[[ EXERCISE INPUTS open ]]
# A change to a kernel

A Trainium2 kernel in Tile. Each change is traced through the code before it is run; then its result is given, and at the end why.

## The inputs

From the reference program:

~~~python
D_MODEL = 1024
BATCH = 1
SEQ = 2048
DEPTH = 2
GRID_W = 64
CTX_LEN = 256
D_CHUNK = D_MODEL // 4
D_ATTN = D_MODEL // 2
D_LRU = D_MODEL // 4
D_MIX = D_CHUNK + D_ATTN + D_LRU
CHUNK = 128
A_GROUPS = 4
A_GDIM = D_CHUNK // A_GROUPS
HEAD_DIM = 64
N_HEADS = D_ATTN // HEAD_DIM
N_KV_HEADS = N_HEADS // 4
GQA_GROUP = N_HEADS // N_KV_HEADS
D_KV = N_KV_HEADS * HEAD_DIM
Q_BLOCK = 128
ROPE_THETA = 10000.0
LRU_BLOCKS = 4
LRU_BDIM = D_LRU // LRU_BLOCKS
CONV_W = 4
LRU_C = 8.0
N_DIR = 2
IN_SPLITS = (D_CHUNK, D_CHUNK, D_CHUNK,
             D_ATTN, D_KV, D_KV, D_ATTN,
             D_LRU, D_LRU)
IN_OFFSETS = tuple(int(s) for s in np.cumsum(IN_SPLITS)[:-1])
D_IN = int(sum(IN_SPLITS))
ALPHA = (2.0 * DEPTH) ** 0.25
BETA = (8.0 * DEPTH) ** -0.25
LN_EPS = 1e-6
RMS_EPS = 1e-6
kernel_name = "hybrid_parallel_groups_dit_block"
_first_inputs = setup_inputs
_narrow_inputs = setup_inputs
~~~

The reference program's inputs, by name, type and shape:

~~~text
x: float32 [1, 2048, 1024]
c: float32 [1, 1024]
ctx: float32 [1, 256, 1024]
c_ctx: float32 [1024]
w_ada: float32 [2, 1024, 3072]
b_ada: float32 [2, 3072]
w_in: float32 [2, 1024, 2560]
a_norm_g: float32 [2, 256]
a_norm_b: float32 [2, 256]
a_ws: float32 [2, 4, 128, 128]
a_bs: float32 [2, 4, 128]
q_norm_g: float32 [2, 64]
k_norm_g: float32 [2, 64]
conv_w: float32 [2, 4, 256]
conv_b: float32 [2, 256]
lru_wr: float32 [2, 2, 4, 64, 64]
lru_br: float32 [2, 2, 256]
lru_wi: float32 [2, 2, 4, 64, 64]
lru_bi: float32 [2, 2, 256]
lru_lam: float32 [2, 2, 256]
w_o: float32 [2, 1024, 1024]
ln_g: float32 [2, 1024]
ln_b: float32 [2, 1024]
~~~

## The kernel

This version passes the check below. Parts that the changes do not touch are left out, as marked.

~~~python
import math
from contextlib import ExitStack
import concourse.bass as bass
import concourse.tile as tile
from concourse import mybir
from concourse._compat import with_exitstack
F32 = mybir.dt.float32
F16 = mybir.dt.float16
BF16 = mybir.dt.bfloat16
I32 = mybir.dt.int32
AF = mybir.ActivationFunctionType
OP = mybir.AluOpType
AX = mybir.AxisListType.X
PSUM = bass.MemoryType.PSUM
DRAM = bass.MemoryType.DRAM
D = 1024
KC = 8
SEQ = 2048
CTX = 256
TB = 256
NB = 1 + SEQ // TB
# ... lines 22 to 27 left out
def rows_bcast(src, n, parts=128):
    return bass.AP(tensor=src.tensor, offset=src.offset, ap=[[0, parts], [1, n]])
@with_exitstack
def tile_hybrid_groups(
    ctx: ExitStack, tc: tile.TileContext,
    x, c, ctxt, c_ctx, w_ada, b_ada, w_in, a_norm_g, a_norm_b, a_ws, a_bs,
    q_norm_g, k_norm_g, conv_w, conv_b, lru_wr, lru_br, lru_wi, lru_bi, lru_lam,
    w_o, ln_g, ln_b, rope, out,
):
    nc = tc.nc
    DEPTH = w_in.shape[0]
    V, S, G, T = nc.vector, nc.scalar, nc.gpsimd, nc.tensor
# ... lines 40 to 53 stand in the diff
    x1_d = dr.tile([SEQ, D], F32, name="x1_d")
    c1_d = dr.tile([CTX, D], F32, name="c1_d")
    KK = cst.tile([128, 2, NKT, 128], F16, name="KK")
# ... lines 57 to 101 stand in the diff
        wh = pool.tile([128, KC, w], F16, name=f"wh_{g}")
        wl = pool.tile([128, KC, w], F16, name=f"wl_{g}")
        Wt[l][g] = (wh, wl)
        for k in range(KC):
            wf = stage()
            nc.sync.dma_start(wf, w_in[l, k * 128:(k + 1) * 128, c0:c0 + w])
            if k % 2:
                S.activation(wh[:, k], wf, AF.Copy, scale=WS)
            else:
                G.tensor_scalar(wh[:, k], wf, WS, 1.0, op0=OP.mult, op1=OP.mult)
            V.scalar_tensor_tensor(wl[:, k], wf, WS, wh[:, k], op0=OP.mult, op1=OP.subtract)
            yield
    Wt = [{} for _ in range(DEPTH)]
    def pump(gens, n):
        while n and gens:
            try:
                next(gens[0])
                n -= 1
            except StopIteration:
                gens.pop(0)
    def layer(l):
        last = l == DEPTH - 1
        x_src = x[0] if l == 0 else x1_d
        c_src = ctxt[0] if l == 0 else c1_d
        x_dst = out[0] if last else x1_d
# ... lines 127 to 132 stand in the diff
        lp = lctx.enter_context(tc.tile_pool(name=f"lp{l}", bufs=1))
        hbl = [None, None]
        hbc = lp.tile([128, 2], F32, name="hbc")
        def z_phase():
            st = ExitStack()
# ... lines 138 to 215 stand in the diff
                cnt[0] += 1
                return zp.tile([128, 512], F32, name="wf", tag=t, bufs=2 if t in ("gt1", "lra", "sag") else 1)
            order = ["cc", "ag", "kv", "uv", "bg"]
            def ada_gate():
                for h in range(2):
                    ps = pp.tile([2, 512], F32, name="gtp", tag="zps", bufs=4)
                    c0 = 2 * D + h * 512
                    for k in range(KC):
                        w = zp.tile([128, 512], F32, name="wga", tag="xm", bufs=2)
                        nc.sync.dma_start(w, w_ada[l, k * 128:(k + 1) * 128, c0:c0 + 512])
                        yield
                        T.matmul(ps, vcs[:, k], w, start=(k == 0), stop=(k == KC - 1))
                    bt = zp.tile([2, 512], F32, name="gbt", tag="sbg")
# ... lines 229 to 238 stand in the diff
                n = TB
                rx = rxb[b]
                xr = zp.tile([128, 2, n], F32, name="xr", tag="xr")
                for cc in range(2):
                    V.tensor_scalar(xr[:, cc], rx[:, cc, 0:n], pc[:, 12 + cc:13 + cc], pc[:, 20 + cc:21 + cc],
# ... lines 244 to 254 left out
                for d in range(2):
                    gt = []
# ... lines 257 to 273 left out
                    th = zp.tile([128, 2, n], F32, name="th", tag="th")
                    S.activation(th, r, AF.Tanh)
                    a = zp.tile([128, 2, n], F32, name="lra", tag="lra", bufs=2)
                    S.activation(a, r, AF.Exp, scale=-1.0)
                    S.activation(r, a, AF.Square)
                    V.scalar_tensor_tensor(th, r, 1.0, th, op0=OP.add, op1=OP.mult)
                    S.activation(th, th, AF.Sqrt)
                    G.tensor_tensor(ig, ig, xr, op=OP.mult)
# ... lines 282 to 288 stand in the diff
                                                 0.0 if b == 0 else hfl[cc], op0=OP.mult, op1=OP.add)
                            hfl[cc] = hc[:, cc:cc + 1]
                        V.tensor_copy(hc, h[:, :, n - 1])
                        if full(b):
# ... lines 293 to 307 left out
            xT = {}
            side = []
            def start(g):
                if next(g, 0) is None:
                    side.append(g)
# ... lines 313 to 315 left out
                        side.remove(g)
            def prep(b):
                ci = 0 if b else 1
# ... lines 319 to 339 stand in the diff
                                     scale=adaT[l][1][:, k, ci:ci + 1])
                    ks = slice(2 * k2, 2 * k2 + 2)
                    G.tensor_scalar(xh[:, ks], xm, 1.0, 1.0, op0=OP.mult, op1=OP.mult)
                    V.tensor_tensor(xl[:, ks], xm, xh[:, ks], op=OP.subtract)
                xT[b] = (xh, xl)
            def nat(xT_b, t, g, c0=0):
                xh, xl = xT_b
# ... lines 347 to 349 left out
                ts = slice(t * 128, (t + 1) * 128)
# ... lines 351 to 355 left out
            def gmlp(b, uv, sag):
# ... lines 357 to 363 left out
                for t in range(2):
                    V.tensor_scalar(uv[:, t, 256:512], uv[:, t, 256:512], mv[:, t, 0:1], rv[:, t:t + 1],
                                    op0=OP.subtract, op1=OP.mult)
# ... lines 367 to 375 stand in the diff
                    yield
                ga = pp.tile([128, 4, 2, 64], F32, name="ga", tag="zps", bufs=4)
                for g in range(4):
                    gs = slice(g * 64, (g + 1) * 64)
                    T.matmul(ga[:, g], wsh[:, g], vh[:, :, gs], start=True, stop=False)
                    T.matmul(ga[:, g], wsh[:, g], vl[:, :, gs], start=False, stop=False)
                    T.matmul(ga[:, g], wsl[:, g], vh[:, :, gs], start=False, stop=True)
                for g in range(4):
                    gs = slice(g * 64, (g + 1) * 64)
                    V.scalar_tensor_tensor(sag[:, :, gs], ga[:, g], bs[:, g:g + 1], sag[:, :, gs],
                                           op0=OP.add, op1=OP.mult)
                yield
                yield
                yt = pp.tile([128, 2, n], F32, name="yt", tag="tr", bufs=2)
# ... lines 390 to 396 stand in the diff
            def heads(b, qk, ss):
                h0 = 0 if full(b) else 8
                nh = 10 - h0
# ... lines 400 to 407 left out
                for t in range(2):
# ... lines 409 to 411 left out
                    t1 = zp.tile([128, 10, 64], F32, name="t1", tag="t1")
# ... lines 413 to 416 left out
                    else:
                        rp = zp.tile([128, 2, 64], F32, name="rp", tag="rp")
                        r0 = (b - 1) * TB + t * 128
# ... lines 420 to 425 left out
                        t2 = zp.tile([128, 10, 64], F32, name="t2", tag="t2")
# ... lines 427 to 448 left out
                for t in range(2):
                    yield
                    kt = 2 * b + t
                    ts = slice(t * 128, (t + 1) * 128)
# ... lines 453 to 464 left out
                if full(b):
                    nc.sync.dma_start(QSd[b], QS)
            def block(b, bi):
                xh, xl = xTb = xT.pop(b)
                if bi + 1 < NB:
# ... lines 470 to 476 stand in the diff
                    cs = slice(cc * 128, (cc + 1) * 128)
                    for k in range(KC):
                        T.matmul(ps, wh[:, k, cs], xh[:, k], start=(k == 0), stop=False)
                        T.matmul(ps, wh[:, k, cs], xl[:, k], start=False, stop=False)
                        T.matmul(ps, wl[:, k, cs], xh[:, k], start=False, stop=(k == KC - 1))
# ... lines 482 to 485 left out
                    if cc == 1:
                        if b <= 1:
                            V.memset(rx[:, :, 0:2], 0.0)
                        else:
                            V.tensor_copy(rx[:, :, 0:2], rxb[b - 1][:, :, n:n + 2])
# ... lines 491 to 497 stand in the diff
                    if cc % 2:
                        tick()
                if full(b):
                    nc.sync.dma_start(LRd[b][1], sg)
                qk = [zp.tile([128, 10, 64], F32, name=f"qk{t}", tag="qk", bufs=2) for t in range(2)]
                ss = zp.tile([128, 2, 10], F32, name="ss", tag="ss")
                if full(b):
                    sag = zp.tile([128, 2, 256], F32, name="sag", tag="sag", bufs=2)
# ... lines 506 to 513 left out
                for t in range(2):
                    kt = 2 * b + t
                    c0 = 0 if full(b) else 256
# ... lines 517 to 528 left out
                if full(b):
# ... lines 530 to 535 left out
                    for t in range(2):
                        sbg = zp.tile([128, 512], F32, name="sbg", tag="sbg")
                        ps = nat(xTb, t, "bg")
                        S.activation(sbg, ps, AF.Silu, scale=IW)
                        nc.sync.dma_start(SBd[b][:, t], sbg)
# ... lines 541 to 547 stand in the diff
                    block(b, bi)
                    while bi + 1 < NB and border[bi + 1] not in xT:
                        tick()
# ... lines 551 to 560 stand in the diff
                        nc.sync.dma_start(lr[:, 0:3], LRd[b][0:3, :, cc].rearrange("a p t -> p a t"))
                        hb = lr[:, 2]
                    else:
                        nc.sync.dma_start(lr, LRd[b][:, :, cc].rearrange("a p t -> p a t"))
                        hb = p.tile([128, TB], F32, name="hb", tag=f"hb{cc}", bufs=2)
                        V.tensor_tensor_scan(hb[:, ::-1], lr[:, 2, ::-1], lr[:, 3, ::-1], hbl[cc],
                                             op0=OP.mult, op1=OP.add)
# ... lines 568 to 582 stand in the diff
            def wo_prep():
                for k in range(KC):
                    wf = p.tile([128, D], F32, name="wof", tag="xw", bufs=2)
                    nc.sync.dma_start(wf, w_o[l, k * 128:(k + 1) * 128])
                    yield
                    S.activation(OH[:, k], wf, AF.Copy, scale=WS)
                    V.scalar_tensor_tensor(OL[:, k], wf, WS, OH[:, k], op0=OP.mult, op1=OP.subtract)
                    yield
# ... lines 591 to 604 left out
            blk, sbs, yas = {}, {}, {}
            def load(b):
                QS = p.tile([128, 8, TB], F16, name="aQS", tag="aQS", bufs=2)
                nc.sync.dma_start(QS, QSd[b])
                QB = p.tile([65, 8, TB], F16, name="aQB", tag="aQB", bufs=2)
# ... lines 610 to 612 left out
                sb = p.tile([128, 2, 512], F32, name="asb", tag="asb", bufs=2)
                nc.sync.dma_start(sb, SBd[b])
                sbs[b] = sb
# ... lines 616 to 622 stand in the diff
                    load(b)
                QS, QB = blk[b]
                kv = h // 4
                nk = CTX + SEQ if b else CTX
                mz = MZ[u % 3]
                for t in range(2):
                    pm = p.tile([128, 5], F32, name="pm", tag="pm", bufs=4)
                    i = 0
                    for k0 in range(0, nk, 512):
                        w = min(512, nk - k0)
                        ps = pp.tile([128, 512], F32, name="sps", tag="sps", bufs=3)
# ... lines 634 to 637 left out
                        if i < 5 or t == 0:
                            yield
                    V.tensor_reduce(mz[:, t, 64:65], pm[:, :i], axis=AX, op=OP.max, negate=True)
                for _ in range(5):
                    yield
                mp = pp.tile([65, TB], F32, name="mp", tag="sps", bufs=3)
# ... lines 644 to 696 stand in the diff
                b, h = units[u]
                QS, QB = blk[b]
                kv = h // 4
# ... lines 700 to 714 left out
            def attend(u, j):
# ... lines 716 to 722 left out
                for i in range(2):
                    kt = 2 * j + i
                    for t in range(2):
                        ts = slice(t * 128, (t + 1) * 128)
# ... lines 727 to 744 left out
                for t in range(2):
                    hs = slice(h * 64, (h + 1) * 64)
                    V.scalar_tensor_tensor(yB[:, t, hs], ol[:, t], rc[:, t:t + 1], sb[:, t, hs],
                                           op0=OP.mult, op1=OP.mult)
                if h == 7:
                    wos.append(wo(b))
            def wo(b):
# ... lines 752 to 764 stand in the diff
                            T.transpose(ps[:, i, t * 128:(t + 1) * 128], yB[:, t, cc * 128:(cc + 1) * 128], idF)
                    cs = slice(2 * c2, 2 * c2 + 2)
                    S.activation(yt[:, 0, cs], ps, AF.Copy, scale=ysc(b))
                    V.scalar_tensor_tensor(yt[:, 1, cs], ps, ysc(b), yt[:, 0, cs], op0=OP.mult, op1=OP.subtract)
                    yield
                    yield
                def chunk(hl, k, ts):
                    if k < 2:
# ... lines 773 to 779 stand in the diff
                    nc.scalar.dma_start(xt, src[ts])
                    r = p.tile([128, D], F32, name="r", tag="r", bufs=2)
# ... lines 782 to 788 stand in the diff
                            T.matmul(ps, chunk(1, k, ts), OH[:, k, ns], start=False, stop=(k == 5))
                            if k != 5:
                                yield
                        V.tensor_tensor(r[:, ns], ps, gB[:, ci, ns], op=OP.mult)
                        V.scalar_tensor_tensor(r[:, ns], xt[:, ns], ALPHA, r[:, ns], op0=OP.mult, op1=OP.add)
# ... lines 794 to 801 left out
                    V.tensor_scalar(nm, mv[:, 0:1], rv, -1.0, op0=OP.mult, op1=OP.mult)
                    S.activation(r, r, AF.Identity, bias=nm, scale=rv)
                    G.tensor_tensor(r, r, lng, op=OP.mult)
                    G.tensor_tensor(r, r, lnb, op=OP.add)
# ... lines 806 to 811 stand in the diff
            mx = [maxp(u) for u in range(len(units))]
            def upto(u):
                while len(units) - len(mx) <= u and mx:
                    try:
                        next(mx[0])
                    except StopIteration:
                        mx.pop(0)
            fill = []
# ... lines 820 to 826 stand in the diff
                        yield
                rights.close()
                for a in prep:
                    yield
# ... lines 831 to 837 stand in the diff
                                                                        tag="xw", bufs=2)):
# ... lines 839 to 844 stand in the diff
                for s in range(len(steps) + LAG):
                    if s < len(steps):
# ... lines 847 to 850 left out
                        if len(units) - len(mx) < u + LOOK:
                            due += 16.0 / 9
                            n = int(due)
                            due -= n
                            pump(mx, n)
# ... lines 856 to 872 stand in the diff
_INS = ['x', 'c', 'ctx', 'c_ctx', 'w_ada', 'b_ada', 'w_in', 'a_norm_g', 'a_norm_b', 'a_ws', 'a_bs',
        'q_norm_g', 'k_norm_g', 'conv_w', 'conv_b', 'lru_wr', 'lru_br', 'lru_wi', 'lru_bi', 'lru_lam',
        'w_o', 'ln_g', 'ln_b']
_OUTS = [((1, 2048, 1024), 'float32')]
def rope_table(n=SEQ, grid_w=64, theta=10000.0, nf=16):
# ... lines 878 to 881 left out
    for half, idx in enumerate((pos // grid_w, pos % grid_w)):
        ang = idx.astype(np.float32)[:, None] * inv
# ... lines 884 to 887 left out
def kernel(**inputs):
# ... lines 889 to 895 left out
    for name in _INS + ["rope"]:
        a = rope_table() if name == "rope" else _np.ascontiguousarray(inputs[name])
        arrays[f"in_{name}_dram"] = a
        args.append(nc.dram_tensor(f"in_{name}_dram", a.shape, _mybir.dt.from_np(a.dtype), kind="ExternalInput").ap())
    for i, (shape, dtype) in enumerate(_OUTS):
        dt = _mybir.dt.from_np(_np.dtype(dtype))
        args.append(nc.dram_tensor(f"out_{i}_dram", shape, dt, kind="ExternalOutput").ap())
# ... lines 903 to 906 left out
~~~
[[ EXERCISE INPUTS closed ]]
Using the entries above, repeat only the lines from the one containing "q_norm_g: float32 [2, 64]" through the one containing "## The kernel", end lines included.

q_norm_g: float32 [2, 64]
k_norm_g: float32 [2, 64]
conv_w: float32 [2, 4, 256]
conv_b: float32 [2, 256]
lru_wr: float32 [2, 2, 4, 64, 64]
lru_br: float32 [2, 2, 256]
lru_wi: float32 [2, 2, 4, 64, 64]
lru_bi: float32 [2, 2, 256]
lru_lam: float32 [2, 2, 256]
w_o: float32 [2, 1024, 1024]
ln_g: float32 [2, 1024]
ln_b: float32 [2, 1024]
~~~

## The kernel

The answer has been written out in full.